### [Exercise instructions]
Every line in the entries where "scatter" is found should be copied.

══ Data shown ══

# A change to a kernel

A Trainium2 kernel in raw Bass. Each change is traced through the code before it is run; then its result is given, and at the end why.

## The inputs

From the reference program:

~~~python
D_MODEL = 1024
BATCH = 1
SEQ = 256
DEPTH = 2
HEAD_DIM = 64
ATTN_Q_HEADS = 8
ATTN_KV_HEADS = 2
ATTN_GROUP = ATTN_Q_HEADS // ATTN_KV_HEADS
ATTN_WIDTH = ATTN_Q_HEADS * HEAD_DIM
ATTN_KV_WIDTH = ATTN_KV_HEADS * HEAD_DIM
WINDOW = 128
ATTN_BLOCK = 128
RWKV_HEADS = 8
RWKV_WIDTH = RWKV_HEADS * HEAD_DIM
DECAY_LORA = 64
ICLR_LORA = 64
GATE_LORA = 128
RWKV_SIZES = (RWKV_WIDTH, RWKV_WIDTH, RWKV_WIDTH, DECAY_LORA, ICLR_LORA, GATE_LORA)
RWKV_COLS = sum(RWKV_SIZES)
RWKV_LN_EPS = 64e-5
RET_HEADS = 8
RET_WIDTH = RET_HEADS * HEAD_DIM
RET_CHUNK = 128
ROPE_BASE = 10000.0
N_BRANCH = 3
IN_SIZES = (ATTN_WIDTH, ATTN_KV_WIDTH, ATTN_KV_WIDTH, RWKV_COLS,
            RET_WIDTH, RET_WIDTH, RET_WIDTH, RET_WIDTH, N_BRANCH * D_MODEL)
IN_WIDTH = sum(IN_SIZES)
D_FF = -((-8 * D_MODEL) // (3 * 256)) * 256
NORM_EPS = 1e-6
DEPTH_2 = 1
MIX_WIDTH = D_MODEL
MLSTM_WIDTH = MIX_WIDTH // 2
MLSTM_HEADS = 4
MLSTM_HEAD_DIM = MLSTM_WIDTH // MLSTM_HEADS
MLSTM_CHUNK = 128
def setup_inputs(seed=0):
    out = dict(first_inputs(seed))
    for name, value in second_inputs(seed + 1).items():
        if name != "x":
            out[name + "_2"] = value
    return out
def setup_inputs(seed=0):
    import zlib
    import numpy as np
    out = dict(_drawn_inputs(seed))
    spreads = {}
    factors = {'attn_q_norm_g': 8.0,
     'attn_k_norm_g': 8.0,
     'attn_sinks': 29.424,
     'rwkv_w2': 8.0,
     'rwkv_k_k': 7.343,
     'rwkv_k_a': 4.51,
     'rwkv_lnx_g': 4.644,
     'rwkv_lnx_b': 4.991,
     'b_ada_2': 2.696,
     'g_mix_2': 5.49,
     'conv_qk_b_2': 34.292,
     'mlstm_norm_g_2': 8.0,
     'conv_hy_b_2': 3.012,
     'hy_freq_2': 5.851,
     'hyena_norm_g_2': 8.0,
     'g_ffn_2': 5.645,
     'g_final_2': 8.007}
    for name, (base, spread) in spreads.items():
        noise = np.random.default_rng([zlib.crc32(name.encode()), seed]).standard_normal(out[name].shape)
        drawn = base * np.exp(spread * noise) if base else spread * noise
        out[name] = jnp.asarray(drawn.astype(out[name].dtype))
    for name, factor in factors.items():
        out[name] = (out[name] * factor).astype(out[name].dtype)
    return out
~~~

═══
══ Data shown ══

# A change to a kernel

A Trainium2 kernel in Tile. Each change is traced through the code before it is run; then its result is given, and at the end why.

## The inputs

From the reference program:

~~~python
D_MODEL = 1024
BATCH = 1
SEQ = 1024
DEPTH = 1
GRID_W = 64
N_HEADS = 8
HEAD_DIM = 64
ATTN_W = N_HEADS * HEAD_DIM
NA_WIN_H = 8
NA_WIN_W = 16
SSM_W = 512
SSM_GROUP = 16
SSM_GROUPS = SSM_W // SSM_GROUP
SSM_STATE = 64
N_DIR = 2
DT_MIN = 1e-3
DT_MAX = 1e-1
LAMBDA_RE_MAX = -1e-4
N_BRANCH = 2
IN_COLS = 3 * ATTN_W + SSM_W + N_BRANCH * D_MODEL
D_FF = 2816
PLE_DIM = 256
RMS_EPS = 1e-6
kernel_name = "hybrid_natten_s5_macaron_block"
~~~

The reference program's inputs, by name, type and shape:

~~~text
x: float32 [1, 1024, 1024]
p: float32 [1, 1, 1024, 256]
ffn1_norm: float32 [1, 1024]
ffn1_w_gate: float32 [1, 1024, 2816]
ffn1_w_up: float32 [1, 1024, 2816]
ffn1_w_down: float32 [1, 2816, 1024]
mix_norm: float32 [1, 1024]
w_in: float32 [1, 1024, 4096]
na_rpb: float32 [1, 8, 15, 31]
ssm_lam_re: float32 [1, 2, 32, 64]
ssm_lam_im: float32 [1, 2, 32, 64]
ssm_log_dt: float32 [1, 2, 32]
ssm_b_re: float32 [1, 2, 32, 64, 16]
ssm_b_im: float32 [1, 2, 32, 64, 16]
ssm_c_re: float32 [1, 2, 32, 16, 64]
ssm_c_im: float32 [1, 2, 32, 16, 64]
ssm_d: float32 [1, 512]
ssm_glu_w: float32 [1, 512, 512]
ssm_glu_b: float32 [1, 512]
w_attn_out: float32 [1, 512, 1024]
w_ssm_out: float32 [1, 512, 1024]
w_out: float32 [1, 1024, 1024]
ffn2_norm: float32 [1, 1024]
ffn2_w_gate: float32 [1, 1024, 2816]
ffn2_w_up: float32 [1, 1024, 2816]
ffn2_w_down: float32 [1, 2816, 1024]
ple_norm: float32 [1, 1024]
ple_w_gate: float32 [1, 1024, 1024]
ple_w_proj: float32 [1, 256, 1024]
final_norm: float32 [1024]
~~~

═══
══ Data shown ══

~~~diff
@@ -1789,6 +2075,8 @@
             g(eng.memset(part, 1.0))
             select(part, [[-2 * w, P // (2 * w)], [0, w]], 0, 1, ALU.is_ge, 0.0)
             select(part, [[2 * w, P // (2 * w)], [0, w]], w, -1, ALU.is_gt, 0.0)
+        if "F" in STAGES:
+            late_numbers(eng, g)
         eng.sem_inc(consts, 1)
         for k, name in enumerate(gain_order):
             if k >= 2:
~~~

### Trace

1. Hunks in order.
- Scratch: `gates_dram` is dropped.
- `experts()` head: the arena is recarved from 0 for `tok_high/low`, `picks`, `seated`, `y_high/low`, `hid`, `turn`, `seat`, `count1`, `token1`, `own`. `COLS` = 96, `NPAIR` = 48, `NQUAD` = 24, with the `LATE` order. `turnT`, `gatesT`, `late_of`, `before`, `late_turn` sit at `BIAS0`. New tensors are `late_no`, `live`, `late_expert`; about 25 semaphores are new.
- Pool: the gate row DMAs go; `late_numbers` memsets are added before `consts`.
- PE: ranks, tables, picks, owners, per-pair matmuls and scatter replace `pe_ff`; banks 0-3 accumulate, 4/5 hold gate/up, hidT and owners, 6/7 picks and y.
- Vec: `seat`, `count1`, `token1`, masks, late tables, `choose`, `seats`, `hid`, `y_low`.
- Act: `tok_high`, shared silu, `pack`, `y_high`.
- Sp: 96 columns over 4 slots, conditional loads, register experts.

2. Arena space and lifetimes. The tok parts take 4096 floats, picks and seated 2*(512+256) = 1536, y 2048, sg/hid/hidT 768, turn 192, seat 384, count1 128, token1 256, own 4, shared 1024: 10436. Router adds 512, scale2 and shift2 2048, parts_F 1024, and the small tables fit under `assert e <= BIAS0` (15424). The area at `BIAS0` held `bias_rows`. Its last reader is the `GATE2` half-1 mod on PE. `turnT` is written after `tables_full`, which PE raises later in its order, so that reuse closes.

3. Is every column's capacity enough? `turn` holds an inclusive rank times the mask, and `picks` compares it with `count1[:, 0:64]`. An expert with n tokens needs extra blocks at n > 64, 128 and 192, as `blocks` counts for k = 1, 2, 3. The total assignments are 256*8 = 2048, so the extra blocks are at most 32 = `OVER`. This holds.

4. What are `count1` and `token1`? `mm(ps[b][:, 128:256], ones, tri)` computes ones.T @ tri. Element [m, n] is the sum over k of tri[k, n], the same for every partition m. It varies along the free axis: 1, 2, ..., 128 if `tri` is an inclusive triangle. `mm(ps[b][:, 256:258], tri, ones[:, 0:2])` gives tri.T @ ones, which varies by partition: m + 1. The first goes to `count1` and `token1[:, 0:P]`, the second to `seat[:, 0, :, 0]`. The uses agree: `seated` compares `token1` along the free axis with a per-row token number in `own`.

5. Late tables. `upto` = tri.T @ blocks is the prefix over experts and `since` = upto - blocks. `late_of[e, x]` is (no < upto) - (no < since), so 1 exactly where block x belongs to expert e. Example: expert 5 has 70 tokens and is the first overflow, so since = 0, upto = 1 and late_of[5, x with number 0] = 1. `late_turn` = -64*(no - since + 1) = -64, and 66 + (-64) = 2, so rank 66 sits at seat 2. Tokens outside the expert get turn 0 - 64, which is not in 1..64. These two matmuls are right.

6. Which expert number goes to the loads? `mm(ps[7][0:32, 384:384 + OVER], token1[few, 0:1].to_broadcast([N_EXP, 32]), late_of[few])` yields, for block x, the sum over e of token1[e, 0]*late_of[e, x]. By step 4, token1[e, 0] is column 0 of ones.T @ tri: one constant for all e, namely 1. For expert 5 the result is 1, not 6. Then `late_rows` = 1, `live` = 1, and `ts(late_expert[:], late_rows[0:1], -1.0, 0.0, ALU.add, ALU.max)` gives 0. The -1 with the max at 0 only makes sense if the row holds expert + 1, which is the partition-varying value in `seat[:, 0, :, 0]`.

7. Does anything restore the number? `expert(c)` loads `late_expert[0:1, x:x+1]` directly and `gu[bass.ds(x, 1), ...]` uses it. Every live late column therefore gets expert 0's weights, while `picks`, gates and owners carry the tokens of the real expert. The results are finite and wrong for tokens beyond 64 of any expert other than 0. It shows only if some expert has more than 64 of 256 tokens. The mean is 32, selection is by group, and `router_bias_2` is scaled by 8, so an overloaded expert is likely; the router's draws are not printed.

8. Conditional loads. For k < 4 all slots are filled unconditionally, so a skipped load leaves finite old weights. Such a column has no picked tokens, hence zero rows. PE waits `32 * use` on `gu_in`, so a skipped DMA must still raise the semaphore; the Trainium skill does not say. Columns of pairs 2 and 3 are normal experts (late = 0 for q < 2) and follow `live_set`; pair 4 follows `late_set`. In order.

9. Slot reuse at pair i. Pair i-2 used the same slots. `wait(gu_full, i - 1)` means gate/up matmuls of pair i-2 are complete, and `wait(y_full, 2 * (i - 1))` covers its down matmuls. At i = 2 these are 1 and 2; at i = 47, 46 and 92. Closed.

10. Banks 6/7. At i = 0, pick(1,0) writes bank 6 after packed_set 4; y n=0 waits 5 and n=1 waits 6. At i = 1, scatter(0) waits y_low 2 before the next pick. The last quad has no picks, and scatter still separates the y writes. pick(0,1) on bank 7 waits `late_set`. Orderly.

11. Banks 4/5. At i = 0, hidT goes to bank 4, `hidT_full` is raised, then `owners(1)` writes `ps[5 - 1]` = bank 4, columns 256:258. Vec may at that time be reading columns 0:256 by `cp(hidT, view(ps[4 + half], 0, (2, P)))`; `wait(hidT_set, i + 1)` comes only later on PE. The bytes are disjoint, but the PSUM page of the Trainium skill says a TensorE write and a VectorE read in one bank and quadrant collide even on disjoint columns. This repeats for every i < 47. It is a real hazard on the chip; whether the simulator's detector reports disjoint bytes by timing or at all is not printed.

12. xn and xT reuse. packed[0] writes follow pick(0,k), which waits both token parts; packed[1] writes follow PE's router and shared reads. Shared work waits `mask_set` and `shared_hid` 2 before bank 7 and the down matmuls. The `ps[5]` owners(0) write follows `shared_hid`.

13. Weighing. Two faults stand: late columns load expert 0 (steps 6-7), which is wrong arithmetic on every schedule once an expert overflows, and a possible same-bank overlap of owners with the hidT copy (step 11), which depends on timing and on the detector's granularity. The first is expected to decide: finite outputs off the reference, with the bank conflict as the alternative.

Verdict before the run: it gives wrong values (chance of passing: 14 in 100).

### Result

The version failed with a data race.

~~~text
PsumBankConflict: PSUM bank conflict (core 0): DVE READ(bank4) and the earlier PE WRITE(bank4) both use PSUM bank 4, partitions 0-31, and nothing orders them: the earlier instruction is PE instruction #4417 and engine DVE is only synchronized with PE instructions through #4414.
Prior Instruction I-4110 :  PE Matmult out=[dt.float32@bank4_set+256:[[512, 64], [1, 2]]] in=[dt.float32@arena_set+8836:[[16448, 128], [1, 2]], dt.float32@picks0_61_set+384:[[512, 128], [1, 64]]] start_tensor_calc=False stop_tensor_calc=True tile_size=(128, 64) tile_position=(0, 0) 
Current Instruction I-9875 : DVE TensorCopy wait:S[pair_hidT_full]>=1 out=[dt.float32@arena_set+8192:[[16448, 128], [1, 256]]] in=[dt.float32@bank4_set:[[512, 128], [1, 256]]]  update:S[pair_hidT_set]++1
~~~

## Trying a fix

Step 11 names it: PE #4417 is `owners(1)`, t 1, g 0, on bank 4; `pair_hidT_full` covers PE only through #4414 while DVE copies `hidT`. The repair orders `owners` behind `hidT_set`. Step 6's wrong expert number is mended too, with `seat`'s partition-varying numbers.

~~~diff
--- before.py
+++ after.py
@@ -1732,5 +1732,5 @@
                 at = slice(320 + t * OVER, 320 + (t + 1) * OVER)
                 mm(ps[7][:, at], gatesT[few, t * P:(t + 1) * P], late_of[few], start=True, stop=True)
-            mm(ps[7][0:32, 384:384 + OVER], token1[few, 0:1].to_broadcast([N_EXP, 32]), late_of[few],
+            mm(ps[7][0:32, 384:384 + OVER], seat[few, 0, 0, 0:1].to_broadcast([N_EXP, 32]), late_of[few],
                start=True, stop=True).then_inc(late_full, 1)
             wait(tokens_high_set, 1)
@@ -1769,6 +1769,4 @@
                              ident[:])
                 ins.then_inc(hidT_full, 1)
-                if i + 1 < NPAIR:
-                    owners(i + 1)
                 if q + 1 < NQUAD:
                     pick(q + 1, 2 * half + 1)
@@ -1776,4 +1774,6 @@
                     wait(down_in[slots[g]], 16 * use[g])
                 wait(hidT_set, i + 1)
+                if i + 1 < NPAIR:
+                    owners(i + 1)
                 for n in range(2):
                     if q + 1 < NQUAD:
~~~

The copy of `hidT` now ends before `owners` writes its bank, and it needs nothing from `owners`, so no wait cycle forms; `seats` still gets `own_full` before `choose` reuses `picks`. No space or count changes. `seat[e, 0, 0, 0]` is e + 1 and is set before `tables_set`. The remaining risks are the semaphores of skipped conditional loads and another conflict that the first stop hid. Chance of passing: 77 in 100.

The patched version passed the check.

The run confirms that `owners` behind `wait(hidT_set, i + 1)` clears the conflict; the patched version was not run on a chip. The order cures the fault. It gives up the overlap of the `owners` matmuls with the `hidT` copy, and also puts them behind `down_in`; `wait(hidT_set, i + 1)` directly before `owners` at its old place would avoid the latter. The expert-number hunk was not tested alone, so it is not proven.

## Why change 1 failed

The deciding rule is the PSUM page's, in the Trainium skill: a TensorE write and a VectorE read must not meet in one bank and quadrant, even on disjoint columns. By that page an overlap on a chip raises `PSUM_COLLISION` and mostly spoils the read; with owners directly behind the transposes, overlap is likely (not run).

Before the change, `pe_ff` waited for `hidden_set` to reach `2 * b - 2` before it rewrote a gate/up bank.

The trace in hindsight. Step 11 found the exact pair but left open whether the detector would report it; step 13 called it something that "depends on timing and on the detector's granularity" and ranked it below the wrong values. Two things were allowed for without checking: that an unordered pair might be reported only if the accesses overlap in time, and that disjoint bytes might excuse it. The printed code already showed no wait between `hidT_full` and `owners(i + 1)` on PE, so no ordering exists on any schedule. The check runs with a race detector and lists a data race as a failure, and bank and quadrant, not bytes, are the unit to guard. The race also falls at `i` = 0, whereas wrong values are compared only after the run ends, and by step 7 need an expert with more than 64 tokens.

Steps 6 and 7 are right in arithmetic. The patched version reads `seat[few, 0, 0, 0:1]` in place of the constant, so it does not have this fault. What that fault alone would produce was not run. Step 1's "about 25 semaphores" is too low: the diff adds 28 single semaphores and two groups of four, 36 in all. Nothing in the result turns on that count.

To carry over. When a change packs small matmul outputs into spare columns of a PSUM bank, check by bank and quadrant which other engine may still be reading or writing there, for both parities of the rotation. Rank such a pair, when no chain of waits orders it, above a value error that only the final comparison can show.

═══

### [Solution to the problem]
- PE: ranks, tables, picks, owners, per-pair matmuls and scatter replace `pe_ff`; banks 0-3 accumulate, 4/5 hold gate/up, hidT and owners, 6/7 picks and y.
10. Banks 6/7. At i = 0, pick(1,0) writes bank 6 after packed_set 4; y n=0 waits 5 and n=1 waits 6. At i = 1, scatter(0) waits y_low 2 before the next pick. The last quad has no picks, and scatter still separates the y writes. pick(0,1) on bank 7 waits `late_set`. Orderly.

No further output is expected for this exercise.